## TASK OBJECTIVE
Please go line by line through the material and copy each one containing the word "level".

## DATA PROVIDED
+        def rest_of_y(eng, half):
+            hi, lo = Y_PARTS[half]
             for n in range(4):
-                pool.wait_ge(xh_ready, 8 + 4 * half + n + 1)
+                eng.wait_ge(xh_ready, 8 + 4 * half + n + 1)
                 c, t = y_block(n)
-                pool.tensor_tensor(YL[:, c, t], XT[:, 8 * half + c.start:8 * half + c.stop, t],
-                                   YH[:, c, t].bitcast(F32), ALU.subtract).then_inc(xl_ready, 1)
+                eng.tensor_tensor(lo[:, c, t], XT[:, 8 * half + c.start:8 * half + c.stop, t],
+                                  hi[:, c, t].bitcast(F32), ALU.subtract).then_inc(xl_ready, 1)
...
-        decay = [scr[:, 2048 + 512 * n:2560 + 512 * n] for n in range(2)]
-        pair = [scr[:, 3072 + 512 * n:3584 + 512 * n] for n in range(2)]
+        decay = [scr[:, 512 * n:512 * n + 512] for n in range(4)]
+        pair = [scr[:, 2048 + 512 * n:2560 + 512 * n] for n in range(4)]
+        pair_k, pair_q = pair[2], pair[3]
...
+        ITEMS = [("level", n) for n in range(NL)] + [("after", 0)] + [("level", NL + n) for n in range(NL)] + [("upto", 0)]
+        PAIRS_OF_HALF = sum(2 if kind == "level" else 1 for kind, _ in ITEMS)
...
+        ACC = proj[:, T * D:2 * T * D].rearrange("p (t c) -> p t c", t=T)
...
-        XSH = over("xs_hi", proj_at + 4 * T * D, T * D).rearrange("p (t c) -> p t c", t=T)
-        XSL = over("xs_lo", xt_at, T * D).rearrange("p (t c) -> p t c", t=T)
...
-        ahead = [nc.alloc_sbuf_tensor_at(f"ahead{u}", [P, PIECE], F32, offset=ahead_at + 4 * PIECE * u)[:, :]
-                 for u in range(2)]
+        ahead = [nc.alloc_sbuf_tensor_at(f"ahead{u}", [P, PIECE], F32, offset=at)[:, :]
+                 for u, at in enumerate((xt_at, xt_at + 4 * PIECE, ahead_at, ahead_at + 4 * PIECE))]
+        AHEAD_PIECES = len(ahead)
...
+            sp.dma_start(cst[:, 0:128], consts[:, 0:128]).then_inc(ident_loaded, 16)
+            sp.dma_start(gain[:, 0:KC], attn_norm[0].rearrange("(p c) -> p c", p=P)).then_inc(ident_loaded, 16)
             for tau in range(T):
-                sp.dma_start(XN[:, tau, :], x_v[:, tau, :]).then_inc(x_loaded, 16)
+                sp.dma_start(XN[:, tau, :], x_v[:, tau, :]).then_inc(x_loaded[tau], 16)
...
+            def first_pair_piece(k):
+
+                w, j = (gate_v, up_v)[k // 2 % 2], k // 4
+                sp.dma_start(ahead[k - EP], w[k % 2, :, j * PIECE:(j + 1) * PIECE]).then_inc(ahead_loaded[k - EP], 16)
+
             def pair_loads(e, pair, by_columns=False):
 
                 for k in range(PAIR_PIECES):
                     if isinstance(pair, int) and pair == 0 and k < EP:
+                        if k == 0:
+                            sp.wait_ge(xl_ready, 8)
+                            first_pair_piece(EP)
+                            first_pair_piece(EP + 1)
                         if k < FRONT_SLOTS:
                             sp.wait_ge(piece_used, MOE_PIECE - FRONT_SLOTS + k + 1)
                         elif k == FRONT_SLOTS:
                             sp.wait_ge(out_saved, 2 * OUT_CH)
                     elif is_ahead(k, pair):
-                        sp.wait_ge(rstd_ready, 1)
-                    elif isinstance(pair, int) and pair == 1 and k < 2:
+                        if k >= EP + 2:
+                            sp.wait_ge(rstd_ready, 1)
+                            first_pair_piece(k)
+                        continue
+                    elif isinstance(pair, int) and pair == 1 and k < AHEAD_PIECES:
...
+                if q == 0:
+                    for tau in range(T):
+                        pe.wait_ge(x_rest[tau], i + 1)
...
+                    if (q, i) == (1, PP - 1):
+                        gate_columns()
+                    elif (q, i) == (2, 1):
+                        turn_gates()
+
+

## EXERCISE RESPONSE
+        ITEMS = [("level", n) for n in range(NL)] + [("after", 0)] + [("level", NL + n) for n in range(NL)] + [("upto", 0)]
+        PAIRS_OF_HALF = sum(2 if kind == "level" else 1 for kind, _ in ITEMS)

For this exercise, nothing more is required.